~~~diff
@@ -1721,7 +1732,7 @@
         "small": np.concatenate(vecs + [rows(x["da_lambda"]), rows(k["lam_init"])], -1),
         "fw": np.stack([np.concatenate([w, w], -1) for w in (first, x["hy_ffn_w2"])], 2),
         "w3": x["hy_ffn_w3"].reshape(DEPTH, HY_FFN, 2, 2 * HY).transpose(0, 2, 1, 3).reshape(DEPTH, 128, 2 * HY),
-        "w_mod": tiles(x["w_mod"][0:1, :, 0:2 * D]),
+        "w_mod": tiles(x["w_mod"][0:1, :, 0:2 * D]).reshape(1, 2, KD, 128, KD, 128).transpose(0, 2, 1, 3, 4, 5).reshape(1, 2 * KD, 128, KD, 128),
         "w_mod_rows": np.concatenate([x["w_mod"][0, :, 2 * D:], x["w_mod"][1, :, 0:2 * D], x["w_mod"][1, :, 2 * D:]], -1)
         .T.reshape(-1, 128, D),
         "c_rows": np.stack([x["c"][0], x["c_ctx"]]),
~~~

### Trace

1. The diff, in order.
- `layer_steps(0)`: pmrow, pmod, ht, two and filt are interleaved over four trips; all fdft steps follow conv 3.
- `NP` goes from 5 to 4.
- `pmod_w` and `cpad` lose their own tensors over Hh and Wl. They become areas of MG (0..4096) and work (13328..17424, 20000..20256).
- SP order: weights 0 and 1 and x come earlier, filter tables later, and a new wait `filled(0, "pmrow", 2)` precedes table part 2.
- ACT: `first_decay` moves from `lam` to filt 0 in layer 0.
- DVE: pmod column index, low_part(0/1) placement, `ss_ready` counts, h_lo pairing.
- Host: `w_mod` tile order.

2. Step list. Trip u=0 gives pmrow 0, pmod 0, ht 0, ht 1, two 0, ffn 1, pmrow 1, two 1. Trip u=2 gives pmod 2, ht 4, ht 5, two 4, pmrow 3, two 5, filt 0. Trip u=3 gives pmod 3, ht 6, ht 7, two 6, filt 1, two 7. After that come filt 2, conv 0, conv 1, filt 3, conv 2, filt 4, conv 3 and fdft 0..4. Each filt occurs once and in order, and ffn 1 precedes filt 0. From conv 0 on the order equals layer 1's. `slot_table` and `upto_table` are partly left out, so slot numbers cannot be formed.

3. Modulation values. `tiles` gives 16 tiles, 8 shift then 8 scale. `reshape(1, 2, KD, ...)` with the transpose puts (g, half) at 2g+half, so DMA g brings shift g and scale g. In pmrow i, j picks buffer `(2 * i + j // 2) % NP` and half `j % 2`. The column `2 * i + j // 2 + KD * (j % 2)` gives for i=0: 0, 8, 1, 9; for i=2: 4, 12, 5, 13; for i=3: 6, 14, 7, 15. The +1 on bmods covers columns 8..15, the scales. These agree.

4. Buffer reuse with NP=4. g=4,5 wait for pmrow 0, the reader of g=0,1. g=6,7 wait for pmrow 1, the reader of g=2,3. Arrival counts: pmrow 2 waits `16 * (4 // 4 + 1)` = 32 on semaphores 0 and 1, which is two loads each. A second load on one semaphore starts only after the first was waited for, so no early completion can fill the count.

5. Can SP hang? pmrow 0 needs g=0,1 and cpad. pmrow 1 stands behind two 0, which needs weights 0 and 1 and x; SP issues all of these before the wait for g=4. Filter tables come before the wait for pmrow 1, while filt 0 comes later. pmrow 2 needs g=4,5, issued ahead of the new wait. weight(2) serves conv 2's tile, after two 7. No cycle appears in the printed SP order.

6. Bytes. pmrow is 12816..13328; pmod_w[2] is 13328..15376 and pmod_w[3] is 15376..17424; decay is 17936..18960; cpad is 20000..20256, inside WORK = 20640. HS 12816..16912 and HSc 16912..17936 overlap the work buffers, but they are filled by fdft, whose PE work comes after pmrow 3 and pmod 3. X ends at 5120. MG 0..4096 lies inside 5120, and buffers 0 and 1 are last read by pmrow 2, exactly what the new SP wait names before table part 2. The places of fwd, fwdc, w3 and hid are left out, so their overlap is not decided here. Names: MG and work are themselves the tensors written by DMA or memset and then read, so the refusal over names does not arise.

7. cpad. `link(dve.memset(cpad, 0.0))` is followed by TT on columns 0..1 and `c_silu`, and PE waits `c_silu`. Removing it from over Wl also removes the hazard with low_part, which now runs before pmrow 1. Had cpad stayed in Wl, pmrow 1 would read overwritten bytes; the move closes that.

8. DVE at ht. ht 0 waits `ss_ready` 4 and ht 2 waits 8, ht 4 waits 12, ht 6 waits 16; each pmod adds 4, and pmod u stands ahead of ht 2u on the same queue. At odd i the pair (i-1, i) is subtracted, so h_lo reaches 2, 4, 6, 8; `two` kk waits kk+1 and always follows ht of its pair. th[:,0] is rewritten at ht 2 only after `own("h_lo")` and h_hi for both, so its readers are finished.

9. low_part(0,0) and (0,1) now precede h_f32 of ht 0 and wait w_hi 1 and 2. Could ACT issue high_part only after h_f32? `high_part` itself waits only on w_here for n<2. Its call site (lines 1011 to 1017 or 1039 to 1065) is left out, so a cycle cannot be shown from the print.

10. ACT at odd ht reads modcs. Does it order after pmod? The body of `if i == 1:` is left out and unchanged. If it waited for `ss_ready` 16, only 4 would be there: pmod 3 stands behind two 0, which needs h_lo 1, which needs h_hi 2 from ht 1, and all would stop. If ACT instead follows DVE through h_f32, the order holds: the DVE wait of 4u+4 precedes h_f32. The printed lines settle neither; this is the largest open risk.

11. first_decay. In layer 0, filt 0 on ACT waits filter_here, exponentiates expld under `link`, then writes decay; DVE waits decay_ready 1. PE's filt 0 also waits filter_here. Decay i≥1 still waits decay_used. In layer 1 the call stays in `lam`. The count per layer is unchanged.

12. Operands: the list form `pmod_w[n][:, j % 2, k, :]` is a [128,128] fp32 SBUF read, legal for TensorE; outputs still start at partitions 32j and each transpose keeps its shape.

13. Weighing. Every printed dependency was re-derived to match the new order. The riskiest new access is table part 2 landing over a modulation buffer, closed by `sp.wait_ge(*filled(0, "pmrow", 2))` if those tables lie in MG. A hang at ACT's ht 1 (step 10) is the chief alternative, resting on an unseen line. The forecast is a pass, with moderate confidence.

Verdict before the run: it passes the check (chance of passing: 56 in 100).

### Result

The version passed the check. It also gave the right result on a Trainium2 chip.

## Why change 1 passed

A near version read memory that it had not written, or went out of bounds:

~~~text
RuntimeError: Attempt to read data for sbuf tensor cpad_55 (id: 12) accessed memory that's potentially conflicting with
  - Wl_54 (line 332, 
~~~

→ **TRY IT**
All the records above need to be set down again exactly as they were given.

→ **SOLUTION TO THIS EXERCISE**
~~~diff
@@ -1721,7 +1732,7 @@
         "small": np.concatenate(vecs + [rows(x["da_lambda"]), rows(k["lam_init"])], -1),
         "fw": np.stack([np.concatenate([w, w], -1) for w in (first, x["hy_ffn_w2"])], 2),
         "w3": x["hy_ffn_w3"].reshape(DEPTH, HY_FFN, 2, 2 * HY).transpose(0, 2, 1, 3).reshape(DEPTH, 128, 2 * HY),
-        "w_mod": tiles(x["w_mod"][0:1, :, 0:2 * D]),
+        "w_mod": tiles(x["w_mod"][0:1, :, 0:2 * D]).reshape(1, 2, KD, 128, KD, 128).transpose(0, 2, 1, 3, 4, 5).reshape(1, 2 * KD, 128, KD, 128),
         "w_mod_rows": np.concatenate([x["w_mod"][0, :, 2 * D:], x["w_mod"][1, :, 0:2 * D], x["w_mod"][1, :, 2 * D:]], -1)
         .T.reshape(-1, 128, D),
         "c_rows": np.stack([x["c"][0], x["c_ctx"]]),
~~~

### Trace

1. The diff, in order.
- `layer_steps(0)`: pmrow, pmod, ht, two and filt are interleaved over four trips; all fdft steps follow conv 3.
- `NP` goes from 5 to 4.
- `pmod_w` and `cpad` lose their own tensors over Hh and Wl. They become areas of MG (0..4096) and work (13328..17424, 20000..20256).
- SP order: weights 0 and 1 and x come earlier, filter tables later, and a new wait `filled(0, "pmrow", 2)` precedes table part 2.
- ACT: `first_decay` moves from `lam` to filt 0 in layer 0.
- DVE: pmod column index, low_part(0/1) placement, `ss_ready` counts, h_lo pairing.
- Host: `w_mod` tile order.

2. Step list. Trip u=0 gives pmrow 0, pmod 0, ht 0, ht 1, two 0, ffn 1, pmrow 1, two 1. Trip u=2 gives pmod 2, ht 4, ht 5, two 4, pmrow 3, two 5, filt 0. Trip u=3 gives pmod 3, ht 6, ht 7, two 6, filt 1, two 7. After that come filt 2, conv 0, conv 1, filt 3, conv 2, filt 4, conv 3 and fdft 0..4. Each filt occurs once and in order, and ffn 1 precedes filt 0. From conv 0 on the order equals layer 1's. `slot_table` and `upto_table` are partly left out, so slot numbers cannot be formed.

3. Modulation values. `tiles` gives 16 tiles, 8 shift then 8 scale. `reshape(1, 2, KD, ...)` with the transpose puts (g, half) at 2g+half, so DMA g brings shift g and scale g. In pmrow i, j picks buffer `(2 * i + j // 2) % NP` and half `j % 2`. The column `2 * i + j // 2 + KD * (j % 2)` gives for i=0: 0, 8, 1, 9; for i=2: 4, 12, 5, 13; for i=3: 6, 14, 7, 15. The +1 on bmods covers columns 8..15, the scales. These agree.

4. Buffer reuse with NP=4. g=4,5 wait for pmrow 0, the reader of g=0,1. g=6,7 wait for pmrow 1, the reader of g=2,3. Arrival counts: pmrow 2 waits `16 * (4 // 4 + 1)` = 32 on semaphores 0 and 1, which is two loads each. A second load on one semaphore starts only after the first was waited for, so no early completion can fill the count.

5. Can SP hang? pmrow 0 needs g=0,1 and cpad. pmrow 1 stands behind two 0, which needs weights 0 and 1 and x; SP issues all of these before the wait for g=4. Filter tables come before the wait for pmrow 1, while filt 0 comes later. pmrow 2 needs g=4,5, issued ahead of the new wait. weight(2) serves conv 2's tile, after two 7. No cycle appears in the printed SP order.

6. Bytes. pmrow is 12816..13328; pmod_w[2] is 13328..15376 and pmod_w[3] is 15376..17424; decay is 17936..18960; cpad is 20000..20256, inside WORK = 20640. HS 12816..16912 and HSc 16912..17936 overlap the work buffers, but they are filled by fdft, whose PE work comes after pmrow 3 and pmod 3. X ends at 5120. MG 0..4096 lies inside 5120, and buffers 0 and 1 are last read by pmrow 2, exactly what the new SP wait names before table part 2. The places of fwd, fwdc, w3 and hid are left out, so their overlap is not decided here. Names: MG and work are themselves the tensors written by DMA or memset and then read, so the refusal over names does not arise.

7. cpad. `link(dve.memset(cpad, 0.0))` is followed by TT on columns 0..1 and `c_silu`, and PE waits `c_silu`. Removing it from over Wl also removes the hazard with low_part, which now runs before pmrow 1. Had cpad stayed in Wl, pmrow 1 would read overwritten bytes; the move closes that.

8. DVE at ht. ht 0 waits `ss_ready` 4 and ht 2 waits 8, ht 4 waits 12, ht 6 waits 16; each pmod adds 4, and pmod u stands ahead of ht 2u on the same queue. At odd i the pair (i-1, i) is subtracted, so h_lo reaches 2, 4, 6, 8; `two` kk waits kk+1 and always follows ht of its pair. th[:,0] is rewritten at ht 2 only after `own("h_lo")` and h_hi for both, so its readers are finished.

9. low_part(0,0) and (0,1) now precede h_f32 of ht 0 and wait w_hi 1 and 2. Could ACT issue high_part only after h_f32? `high_part` itself waits only on w_here for n<2. Its call site (lines 1011 to 1017 or 1039 to 1065) is left out, so a cycle cannot be shown from the print.

10. ACT at odd ht reads modcs. Does it order after pmod? The body of `if i == 1:` is left out and unchanged. If it waited for `ss_ready` 16, only 4 would be there: pmod 3 stands behind two 0, which needs h_lo 1, which needs h_hi 2 from ht 1, and all would stop. If ACT instead follows DVE through h_f32, the order holds: the DVE wait of 4u+4 precedes h_f32. The printed lines settle neither; this is the largest open risk.

11. first_decay. In layer 0, filt 0 on ACT waits filter_here, exponentiates expld under `link`, then writes decay; DVE waits decay_ready 1. PE's filt 0 also waits filter_here. Decay i≥1 still waits decay_used. In layer 1 the call stays in `lam`. The count per layer is unchanged.

12. Operands: the list form `pmod_w[n][:, j % 2, k, :]` is a [128,128] fp32 SBUF read, legal for TensorE; outputs still start at partitions 32j and each transpose keeps its shape.

13. Weighing. Every printed dependency was re-derived to match the new order. The riskiest new access is table part 2 landing over a modulation buffer, closed by `sp.wait_ge(*filled(0, "pmrow", 2))` if those tables lie in MG. A hang at ACT's ht 1 (step 10) is the chief alternative, resting on an unseen line. The forecast is a pass, with moderate confidence.

Verdict before the run: it passes the check (chance of passing: 56 in 100).

### Result

The version passed the check. It also gave the right result on a Trainium2 chip.

## Why change 1 passed

A near version read memory that it had not written, or went out of bounds:

~~~text
RuntimeError: Attempt to read data for sbuf tensor cpad_55 (id: 12) accessed memory that's potentially conflicting with
  - Wl_54 (line 332, 
~~~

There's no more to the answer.